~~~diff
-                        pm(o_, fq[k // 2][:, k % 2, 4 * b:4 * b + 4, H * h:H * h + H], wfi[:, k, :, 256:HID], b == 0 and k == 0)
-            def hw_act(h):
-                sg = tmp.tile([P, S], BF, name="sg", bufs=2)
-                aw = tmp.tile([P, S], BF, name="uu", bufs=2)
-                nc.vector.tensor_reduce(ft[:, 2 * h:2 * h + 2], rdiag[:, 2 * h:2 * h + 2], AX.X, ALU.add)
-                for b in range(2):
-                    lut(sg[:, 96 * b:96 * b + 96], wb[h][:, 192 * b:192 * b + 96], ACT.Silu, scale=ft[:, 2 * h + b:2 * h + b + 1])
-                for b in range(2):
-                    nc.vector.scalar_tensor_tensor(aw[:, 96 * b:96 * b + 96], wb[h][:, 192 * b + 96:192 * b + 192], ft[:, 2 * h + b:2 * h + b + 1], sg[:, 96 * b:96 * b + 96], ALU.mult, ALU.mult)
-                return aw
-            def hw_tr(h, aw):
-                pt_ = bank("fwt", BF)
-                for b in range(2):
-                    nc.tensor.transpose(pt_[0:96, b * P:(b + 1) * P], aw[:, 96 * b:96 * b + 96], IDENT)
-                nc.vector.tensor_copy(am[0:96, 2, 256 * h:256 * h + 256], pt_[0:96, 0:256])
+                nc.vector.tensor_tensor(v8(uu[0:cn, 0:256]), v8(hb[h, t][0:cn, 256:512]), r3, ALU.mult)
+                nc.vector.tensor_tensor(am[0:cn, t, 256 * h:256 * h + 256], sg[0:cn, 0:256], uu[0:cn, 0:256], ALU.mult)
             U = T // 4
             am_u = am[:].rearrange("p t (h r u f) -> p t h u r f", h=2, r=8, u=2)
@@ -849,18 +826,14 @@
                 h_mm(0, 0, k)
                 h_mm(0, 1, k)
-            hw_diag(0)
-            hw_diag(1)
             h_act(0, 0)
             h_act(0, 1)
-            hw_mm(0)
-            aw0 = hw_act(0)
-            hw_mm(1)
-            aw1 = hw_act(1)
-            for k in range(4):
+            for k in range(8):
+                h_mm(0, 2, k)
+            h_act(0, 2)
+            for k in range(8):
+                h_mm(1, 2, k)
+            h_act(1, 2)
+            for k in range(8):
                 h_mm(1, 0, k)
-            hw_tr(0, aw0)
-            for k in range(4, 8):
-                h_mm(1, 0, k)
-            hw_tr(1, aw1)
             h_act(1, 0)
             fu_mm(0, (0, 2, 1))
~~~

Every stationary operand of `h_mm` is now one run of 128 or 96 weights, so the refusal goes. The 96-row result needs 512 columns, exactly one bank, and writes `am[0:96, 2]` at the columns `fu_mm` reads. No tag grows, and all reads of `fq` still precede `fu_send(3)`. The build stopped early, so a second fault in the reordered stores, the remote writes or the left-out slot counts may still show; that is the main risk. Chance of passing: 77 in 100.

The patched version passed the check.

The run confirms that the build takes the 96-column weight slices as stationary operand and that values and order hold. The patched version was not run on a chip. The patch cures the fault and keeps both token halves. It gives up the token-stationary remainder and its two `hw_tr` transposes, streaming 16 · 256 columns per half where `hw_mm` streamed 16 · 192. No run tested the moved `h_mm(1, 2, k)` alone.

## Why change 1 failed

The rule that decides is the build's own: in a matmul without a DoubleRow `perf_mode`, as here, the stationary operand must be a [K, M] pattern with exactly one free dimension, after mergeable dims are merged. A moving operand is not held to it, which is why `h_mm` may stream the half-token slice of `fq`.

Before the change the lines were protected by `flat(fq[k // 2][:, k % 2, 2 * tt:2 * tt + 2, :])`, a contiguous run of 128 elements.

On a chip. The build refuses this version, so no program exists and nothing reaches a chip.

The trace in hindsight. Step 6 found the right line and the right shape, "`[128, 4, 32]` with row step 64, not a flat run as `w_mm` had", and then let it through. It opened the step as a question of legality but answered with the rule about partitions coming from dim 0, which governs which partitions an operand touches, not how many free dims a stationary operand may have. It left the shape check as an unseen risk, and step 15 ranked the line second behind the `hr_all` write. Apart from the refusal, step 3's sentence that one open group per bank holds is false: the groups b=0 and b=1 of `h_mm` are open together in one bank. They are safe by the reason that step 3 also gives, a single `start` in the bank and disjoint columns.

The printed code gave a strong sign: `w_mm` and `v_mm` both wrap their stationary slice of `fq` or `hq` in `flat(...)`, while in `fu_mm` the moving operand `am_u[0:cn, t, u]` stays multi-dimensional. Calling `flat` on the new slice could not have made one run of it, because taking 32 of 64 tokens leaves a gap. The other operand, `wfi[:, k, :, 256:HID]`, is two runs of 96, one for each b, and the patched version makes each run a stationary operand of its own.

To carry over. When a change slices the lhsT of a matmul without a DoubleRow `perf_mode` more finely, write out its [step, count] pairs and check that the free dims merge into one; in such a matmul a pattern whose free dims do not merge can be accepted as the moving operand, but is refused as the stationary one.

==

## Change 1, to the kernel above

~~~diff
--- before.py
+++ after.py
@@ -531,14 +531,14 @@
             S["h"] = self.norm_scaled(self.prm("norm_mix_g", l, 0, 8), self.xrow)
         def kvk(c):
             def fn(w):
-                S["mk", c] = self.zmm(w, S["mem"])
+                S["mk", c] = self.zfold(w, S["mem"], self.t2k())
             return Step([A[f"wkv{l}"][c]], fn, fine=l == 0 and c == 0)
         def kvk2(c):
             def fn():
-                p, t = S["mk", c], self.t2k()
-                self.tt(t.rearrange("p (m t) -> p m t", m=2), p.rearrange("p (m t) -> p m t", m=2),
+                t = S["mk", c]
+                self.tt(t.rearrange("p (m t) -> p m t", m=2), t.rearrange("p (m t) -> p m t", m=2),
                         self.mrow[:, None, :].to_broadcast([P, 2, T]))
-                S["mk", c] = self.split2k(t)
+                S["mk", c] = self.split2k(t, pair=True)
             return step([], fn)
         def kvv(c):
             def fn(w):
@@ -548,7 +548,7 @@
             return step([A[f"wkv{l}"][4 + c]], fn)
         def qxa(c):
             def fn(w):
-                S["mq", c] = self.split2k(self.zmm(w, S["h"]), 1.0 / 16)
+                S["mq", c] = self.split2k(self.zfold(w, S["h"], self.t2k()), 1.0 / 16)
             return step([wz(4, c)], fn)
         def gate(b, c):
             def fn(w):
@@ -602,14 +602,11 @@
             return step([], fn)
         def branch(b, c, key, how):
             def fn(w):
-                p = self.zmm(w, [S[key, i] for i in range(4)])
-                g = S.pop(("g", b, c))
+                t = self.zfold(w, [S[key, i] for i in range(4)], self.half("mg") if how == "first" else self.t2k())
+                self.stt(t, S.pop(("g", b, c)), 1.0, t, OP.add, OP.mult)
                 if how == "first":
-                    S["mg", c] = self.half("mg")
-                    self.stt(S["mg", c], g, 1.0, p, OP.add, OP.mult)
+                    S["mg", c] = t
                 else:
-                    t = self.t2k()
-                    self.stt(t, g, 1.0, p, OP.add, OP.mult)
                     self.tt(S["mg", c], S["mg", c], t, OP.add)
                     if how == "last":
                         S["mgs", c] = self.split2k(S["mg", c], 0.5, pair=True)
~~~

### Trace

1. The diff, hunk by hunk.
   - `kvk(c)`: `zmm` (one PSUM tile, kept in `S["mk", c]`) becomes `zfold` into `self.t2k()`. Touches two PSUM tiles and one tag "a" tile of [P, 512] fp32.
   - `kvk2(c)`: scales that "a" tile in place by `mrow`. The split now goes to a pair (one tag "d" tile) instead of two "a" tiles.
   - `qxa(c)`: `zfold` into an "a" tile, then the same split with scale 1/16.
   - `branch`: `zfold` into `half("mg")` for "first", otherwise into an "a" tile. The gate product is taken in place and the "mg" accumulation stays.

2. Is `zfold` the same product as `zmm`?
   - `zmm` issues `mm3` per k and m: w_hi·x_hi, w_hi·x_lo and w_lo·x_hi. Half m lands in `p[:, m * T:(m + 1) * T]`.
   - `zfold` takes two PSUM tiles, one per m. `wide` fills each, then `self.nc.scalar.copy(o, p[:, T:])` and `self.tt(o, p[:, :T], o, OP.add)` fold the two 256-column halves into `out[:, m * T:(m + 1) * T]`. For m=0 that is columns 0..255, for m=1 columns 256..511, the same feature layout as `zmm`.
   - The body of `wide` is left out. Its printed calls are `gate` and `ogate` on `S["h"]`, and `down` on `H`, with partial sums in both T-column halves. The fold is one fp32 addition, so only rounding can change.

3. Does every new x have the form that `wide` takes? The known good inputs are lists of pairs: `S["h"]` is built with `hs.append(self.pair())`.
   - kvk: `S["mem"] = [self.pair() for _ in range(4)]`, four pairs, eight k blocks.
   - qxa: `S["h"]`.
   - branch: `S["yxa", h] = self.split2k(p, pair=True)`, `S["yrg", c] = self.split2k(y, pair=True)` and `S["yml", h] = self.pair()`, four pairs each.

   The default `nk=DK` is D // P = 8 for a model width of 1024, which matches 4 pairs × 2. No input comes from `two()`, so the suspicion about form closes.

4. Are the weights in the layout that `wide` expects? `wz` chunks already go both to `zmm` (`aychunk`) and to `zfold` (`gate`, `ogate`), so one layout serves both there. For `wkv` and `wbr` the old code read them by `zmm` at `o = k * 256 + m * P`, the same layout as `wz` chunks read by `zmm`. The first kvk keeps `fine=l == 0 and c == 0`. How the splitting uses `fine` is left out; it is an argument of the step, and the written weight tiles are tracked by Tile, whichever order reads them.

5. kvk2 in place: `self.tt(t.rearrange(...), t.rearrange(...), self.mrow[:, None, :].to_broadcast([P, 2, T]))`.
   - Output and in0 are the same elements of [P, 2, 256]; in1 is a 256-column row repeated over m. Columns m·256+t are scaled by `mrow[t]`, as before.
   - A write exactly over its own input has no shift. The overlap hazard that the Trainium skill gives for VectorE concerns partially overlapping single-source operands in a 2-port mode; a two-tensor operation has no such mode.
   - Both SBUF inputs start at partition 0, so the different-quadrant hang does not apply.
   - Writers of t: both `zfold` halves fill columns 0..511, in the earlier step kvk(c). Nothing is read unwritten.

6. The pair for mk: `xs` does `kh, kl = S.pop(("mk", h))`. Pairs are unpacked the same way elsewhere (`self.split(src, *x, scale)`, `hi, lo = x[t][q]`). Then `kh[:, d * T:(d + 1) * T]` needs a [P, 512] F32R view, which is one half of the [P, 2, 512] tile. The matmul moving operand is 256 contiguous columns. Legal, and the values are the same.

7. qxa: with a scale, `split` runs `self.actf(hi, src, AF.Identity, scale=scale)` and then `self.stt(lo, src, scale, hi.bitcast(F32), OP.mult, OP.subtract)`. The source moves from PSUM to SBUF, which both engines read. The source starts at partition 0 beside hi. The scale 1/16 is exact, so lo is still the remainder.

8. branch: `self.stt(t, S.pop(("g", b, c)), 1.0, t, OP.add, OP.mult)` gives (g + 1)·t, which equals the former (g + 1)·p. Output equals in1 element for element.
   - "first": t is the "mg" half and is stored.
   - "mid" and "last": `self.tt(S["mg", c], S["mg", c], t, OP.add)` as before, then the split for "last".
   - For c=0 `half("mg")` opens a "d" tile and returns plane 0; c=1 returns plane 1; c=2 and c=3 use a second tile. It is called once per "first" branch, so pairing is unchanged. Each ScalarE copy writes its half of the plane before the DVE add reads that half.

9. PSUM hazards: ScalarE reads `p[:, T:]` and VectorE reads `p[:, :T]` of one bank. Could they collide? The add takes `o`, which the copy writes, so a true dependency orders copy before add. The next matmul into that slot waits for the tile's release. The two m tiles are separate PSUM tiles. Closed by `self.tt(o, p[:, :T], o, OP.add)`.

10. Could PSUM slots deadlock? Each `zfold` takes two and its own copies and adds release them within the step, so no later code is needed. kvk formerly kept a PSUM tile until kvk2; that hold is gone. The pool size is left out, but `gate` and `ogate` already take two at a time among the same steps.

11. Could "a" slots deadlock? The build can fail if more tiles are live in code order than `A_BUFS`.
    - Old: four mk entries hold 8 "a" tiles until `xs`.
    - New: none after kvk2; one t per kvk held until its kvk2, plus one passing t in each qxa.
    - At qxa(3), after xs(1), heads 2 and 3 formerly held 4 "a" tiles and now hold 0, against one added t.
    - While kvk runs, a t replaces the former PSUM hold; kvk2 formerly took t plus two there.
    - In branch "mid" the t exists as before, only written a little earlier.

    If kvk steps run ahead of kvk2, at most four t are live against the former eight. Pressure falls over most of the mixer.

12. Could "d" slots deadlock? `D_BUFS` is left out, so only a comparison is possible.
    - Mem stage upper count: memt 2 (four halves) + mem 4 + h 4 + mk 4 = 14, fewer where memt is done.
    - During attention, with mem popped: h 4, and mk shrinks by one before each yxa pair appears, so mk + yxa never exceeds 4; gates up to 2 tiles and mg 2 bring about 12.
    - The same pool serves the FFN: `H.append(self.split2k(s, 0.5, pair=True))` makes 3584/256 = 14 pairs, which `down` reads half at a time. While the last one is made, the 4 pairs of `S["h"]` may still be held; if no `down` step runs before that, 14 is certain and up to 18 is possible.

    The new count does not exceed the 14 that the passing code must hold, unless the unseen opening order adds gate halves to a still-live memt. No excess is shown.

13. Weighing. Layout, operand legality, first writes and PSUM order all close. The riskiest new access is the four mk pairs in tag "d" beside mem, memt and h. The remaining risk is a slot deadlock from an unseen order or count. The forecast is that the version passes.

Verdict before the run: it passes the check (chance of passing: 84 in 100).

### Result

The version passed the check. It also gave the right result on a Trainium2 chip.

==

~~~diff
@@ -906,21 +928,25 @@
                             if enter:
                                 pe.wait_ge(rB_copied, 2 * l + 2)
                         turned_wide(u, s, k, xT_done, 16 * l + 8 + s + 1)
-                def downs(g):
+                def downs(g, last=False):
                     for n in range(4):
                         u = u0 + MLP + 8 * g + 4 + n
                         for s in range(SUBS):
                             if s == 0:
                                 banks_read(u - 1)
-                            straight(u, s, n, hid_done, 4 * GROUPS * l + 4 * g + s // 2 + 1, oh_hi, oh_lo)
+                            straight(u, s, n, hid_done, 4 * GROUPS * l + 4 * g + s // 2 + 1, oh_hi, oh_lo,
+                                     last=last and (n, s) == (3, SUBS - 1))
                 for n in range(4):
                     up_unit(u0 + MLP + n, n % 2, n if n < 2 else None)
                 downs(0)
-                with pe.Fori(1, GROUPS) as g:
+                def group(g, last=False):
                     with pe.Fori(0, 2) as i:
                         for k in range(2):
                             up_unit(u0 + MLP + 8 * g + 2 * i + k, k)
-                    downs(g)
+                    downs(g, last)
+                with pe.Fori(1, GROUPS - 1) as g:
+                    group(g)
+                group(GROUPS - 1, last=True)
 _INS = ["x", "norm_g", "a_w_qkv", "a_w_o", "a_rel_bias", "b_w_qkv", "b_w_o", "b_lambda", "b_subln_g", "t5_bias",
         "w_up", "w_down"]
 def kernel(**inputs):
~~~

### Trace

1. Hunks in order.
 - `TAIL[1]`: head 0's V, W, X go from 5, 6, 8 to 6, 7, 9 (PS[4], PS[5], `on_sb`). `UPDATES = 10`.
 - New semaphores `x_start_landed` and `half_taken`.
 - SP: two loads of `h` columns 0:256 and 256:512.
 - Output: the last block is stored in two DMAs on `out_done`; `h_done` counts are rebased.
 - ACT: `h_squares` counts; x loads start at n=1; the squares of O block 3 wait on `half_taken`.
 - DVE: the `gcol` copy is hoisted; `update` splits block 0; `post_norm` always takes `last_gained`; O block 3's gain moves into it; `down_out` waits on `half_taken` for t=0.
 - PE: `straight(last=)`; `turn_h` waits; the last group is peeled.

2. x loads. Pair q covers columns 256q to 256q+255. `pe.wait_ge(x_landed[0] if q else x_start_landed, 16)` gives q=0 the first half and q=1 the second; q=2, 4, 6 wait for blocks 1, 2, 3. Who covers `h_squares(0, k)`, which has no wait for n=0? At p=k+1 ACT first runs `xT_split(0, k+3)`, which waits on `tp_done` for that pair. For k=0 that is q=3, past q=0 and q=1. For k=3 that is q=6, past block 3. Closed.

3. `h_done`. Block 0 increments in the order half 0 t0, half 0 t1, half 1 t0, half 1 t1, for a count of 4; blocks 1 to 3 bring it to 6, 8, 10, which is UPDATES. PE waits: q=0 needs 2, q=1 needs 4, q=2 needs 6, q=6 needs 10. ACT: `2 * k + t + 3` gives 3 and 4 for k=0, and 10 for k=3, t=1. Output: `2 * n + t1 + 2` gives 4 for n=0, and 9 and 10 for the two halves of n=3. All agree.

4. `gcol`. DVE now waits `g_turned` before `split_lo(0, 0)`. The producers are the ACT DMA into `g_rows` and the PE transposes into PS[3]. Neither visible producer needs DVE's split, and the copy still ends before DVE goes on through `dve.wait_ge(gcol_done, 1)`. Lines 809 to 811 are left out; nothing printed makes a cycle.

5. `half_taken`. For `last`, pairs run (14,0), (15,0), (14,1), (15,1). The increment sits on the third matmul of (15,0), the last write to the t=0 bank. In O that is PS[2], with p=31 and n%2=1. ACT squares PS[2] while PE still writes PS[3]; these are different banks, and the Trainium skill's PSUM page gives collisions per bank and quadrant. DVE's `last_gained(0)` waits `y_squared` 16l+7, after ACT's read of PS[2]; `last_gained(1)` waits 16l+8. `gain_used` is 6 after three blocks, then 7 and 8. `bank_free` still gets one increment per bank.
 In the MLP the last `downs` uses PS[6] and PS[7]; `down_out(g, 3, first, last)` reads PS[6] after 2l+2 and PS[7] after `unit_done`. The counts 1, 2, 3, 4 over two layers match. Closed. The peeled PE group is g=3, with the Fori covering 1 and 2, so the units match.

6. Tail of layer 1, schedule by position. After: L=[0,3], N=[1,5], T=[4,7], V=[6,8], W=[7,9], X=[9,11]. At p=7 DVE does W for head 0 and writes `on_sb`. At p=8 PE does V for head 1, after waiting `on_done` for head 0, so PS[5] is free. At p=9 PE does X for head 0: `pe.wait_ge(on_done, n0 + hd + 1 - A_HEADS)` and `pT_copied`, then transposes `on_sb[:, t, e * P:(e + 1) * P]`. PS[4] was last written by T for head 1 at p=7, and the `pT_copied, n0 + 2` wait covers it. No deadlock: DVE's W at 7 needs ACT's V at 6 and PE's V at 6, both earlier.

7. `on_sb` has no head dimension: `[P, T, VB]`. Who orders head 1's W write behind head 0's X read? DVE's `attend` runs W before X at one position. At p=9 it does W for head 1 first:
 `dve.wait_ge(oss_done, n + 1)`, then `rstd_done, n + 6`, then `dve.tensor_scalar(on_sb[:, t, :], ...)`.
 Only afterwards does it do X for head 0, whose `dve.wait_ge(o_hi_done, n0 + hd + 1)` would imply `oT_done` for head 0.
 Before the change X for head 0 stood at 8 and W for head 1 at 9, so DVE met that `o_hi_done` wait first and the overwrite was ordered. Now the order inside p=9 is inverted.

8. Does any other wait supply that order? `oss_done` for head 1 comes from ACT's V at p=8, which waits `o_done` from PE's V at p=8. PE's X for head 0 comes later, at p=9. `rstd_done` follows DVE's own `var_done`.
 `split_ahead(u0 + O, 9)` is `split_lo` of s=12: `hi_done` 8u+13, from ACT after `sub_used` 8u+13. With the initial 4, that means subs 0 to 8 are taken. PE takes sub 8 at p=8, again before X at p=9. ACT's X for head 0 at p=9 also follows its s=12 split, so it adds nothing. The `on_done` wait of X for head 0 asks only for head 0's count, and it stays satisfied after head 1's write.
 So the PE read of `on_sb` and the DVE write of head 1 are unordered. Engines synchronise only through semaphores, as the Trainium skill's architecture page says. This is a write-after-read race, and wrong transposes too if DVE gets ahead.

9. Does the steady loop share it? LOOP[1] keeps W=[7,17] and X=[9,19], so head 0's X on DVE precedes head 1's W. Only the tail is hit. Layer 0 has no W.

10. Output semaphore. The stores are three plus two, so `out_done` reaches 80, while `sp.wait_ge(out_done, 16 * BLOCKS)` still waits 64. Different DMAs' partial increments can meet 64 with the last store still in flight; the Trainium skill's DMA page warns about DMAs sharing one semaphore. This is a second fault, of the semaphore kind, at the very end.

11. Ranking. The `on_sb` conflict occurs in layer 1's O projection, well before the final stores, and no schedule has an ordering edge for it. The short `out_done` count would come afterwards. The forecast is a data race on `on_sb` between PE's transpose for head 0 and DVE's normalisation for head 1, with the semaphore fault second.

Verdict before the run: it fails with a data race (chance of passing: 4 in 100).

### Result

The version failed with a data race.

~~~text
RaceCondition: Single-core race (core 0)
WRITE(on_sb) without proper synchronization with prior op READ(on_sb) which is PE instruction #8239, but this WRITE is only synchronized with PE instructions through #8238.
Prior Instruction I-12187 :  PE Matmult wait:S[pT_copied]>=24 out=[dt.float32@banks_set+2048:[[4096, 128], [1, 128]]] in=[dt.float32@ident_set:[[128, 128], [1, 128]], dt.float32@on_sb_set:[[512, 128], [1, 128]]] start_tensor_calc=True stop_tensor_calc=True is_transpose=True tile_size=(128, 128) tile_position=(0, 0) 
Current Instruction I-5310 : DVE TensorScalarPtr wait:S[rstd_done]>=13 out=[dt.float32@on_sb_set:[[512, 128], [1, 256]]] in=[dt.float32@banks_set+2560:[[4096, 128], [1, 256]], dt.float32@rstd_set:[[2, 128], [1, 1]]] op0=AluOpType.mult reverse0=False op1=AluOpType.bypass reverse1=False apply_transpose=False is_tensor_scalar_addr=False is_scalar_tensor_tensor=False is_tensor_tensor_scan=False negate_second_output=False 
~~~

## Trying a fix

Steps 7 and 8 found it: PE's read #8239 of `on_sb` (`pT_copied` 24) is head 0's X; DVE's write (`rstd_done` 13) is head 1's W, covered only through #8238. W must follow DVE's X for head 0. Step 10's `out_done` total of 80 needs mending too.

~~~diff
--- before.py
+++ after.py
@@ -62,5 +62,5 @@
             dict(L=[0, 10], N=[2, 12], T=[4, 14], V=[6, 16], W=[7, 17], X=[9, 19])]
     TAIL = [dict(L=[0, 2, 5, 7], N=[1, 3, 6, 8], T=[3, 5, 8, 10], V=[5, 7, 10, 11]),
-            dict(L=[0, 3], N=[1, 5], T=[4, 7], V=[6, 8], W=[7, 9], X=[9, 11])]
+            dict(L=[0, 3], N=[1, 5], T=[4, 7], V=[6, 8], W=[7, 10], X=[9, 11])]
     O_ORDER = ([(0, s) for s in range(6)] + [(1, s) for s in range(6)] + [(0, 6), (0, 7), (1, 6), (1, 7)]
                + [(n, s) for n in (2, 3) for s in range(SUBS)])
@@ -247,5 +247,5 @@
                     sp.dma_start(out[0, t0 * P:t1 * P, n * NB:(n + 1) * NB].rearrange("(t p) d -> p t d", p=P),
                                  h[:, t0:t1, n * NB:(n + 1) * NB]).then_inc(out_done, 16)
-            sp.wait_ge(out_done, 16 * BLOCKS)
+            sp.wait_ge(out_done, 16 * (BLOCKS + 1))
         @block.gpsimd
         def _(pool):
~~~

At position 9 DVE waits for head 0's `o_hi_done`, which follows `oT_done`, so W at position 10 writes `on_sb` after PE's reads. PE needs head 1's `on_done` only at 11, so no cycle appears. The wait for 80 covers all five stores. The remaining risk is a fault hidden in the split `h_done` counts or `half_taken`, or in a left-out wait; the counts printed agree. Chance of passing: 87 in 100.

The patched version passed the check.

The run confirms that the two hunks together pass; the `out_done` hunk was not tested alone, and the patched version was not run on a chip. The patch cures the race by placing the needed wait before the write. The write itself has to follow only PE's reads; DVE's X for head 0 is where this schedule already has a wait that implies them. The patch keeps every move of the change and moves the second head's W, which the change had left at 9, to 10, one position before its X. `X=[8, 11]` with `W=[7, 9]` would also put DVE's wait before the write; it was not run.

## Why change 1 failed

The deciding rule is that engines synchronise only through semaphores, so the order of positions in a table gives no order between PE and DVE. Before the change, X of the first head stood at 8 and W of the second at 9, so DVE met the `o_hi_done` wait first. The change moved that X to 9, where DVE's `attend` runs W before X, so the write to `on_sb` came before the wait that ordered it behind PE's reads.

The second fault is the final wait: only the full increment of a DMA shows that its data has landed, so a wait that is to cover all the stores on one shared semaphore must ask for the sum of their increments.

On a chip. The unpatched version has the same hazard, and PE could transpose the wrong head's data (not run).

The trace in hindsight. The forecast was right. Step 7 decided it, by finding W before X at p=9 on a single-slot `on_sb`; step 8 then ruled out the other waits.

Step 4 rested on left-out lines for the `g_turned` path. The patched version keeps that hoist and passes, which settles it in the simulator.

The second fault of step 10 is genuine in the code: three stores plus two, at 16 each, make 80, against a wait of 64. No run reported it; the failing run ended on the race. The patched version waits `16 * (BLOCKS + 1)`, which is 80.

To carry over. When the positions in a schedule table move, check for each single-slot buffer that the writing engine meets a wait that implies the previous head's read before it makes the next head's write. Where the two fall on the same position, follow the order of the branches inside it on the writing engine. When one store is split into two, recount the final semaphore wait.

Exercise prompt:
Working through the entries above, copy every line in which "gcol" is found.

Task response:
 - DVE: the `gcol` copy is hoisted; `update` splits block 0; `post_norm` always takes `last_gained`; O block 3's gain moves into it; `down_out` waits on `half_taken` for t=0.
4. `gcol`. DVE now waits `g_turned` before `split_lo(0, 0)`. The producers are the ACT DMA into `g_rows` and the PE transposes into PS[3]. Neither visible producer needs DVE's split, and the copy still ends before DVE goes on through `dve.wait_ge(gcol_done, 1)`. Lines 809 to 811 are left out; nothing printed makes a cycle.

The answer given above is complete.